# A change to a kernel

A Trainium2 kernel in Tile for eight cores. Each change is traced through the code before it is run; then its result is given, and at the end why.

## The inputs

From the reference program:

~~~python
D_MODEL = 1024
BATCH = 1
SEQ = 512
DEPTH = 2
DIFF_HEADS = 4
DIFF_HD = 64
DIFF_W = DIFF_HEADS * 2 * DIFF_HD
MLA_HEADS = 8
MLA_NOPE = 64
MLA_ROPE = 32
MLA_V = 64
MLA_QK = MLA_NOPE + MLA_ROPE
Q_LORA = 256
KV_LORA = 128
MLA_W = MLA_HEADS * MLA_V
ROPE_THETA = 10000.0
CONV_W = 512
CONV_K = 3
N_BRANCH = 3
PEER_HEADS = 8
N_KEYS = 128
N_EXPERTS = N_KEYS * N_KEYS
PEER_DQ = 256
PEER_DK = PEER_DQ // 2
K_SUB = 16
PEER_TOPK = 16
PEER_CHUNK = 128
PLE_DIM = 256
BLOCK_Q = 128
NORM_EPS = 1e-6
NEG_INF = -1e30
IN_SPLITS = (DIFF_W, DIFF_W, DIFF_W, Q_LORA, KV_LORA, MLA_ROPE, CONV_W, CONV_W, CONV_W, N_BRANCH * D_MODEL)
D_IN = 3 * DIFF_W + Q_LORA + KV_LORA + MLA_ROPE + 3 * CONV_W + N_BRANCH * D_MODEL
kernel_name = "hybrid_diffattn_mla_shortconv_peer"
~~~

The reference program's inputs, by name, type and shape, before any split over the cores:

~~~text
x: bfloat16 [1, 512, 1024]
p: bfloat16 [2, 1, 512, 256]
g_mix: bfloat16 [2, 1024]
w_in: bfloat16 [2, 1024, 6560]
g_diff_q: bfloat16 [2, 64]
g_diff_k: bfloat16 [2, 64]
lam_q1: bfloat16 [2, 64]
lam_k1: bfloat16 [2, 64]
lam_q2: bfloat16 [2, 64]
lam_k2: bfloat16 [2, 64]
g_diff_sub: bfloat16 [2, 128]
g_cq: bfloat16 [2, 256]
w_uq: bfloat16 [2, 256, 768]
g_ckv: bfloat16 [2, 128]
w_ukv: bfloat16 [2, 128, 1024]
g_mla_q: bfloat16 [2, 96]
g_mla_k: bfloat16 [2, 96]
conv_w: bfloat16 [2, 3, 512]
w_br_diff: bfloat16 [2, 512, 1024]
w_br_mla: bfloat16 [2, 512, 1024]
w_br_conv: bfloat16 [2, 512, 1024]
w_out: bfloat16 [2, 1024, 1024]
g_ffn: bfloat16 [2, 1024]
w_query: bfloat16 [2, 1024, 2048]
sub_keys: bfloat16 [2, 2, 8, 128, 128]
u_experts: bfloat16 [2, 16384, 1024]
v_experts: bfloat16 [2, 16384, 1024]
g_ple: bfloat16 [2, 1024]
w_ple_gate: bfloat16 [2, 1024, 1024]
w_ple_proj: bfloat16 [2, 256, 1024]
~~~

※ ※ ※

* **YOUR GOAL**
Look above for the line containing "g_diff_sub: bfloat16 [2, 128]". Output from there through the line containing "w_br_diff: bfloat16 [2, 512, 1024]", exactly and inclusively.

* **WORKED SOLUTION**
g_diff_sub: bfloat16 [2, 128]
g_cq: bfloat16 [2, 256]
w_uq: bfloat16 [2, 256, 768]
g_ckv: bfloat16 [2, 128]
w_ukv: bfloat16 [2, 128, 1024]
g_mla_q: bfloat16 [2, 96]
g_mla_k: bfloat16 [2, 96]
conv_w: bfloat16 [2, 3, 512]
w_br_diff: bfloat16 [2, 512, 1024]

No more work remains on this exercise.